== Data provided ==

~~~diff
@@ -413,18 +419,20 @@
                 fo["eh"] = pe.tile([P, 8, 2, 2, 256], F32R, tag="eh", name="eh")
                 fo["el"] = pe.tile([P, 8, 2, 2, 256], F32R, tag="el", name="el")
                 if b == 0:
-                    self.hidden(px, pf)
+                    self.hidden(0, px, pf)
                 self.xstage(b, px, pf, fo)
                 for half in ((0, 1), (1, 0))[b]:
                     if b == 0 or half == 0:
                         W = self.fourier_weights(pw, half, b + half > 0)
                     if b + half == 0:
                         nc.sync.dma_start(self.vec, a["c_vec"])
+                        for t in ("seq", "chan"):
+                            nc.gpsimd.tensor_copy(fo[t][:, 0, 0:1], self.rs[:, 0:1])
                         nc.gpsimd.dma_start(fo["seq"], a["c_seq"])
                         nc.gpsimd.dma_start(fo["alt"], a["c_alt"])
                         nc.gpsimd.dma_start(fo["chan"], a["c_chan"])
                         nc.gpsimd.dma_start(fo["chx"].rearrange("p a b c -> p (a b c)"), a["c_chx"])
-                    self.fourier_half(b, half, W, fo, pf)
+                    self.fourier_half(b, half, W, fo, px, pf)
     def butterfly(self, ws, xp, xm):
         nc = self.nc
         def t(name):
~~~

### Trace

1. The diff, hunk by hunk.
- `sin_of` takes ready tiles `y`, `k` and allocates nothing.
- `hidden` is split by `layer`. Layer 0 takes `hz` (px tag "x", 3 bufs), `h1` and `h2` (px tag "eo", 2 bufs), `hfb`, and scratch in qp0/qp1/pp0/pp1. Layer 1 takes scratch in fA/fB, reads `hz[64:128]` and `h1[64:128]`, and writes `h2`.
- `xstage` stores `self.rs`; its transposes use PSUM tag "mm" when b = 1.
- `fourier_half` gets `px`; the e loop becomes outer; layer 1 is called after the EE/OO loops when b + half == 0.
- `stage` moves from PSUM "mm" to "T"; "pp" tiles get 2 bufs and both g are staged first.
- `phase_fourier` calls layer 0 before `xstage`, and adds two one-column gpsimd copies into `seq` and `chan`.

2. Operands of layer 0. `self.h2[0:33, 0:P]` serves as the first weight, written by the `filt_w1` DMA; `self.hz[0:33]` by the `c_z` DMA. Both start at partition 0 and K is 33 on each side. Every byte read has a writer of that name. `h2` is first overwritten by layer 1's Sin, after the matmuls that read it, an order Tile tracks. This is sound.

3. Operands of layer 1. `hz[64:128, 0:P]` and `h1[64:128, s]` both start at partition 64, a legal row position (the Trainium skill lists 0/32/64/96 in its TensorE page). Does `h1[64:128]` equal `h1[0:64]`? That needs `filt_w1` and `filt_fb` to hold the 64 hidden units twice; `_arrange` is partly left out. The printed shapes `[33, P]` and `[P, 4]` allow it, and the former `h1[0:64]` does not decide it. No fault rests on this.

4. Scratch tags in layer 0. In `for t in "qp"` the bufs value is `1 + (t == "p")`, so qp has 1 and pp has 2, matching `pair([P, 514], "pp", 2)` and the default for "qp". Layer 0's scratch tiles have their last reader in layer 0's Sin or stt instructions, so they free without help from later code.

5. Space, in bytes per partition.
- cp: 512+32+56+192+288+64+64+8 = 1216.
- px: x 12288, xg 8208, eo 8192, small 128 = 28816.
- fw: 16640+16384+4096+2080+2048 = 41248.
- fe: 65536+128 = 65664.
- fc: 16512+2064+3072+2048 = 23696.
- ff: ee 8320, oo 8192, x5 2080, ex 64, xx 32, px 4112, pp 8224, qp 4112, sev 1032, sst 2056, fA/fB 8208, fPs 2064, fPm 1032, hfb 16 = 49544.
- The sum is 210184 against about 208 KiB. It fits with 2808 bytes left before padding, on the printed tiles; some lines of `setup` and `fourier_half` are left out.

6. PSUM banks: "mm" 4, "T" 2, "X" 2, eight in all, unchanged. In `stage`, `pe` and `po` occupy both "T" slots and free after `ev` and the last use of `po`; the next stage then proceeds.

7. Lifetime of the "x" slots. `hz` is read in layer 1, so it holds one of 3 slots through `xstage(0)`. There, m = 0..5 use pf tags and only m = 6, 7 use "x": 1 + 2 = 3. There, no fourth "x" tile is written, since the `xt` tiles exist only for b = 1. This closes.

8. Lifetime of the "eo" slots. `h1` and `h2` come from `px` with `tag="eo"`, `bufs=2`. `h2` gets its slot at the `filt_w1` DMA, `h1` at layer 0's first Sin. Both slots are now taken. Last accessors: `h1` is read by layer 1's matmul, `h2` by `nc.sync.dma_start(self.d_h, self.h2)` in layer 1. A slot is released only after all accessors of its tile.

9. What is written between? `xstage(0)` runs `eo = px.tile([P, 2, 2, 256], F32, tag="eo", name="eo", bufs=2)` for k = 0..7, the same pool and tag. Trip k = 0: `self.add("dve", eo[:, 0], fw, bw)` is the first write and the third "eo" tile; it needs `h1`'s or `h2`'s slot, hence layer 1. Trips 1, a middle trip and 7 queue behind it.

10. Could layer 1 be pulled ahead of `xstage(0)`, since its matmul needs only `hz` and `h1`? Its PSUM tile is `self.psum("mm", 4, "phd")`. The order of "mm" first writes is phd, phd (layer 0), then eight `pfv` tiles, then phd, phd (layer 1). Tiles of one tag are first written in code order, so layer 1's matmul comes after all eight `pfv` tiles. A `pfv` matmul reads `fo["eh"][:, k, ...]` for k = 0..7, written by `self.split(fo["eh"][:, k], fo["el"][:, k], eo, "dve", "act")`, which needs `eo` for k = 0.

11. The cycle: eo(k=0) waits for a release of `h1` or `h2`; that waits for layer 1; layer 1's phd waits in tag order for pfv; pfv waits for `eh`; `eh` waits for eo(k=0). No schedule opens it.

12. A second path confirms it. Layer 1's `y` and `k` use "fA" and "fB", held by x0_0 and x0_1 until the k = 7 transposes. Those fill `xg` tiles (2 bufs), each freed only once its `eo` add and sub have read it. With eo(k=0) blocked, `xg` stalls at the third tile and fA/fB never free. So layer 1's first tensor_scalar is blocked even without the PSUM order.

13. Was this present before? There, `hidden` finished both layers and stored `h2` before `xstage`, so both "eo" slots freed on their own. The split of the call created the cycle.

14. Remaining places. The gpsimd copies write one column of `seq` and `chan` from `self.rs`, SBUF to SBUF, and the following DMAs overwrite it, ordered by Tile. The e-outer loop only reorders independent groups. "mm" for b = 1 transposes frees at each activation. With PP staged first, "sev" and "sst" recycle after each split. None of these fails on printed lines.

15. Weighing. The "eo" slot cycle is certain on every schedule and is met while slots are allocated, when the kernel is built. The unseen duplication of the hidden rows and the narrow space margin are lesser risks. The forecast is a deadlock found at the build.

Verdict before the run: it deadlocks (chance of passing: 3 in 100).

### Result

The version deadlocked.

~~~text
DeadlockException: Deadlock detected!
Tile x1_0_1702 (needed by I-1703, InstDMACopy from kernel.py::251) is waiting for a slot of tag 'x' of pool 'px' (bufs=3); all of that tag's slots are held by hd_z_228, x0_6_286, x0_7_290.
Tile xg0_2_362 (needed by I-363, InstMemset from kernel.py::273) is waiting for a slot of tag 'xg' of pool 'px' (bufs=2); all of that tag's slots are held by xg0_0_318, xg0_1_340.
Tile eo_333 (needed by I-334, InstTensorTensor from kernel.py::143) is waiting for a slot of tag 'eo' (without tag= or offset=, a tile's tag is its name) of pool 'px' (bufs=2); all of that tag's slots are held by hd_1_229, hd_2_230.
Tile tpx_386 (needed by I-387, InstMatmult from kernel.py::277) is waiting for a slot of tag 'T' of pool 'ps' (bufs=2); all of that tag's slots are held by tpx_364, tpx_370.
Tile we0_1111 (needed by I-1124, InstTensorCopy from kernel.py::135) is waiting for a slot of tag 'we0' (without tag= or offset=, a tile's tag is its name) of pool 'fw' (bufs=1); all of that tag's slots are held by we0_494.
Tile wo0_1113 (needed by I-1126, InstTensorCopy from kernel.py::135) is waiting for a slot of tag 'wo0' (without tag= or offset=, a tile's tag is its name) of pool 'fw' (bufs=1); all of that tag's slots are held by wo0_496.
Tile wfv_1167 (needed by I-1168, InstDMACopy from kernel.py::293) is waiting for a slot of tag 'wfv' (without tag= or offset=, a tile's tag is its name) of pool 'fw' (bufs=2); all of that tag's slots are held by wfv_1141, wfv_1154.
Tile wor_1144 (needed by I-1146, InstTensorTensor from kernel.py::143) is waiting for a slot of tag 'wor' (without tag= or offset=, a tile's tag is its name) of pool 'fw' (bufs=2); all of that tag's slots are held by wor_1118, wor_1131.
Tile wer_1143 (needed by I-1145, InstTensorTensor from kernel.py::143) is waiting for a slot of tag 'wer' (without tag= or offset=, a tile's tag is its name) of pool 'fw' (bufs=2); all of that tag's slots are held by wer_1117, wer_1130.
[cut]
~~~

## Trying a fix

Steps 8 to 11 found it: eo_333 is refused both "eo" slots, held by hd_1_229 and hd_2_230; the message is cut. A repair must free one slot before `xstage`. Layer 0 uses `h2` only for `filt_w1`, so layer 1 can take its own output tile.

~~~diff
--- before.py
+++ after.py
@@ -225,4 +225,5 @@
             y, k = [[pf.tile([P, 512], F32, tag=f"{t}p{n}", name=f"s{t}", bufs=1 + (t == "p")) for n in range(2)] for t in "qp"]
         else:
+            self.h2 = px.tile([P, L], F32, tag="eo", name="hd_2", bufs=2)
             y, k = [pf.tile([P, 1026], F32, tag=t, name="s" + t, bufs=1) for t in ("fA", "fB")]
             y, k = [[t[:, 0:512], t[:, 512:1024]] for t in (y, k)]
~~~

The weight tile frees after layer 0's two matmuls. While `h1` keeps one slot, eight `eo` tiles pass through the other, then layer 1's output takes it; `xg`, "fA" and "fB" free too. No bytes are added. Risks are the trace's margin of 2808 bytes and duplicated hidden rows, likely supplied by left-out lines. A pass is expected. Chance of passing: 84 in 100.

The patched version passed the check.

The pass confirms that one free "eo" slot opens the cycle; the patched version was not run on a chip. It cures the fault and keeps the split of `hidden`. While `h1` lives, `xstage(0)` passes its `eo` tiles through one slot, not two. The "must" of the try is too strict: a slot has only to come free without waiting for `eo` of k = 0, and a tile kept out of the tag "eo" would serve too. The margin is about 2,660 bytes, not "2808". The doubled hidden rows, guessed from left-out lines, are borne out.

== Try it ==
Look through the material above for "code" and copy the lines that have it.

== Result of this task ==
4. Scratch tags in layer 0. In `for t in "qp"` the bufs value is `1 + (t == "p")`, so qp has 1 and pp has 2, matching `pair([P, 514], "pp", 2)` and the default for "qp". Layer 0's scratch tiles have their last reader in layer 0's Sin or stt instructions, so they free without help from later code.
10. Could layer 1 be pulled ahead of `xstage(0)`, since its matmul needs only `hz` and `h1`? Its PSUM tile is `self.psum("mm", 4, "phd")`. The order of "mm" first writes is phd, phd (layer 0), then eight `pfv` tiles, then phd, phd (layer 1). Tiles of one tag are first written in code order, so layer 1's matmul comes after all eight `pfv` tiles. A `pfv` matmul reads `fo["eh"][:, k, ...]` for k = 0..7, written by `self.split(fo["eh"][:, k], fo["el"][:, k], eo, "dve", "act")`, which needs `eo` for k = 0.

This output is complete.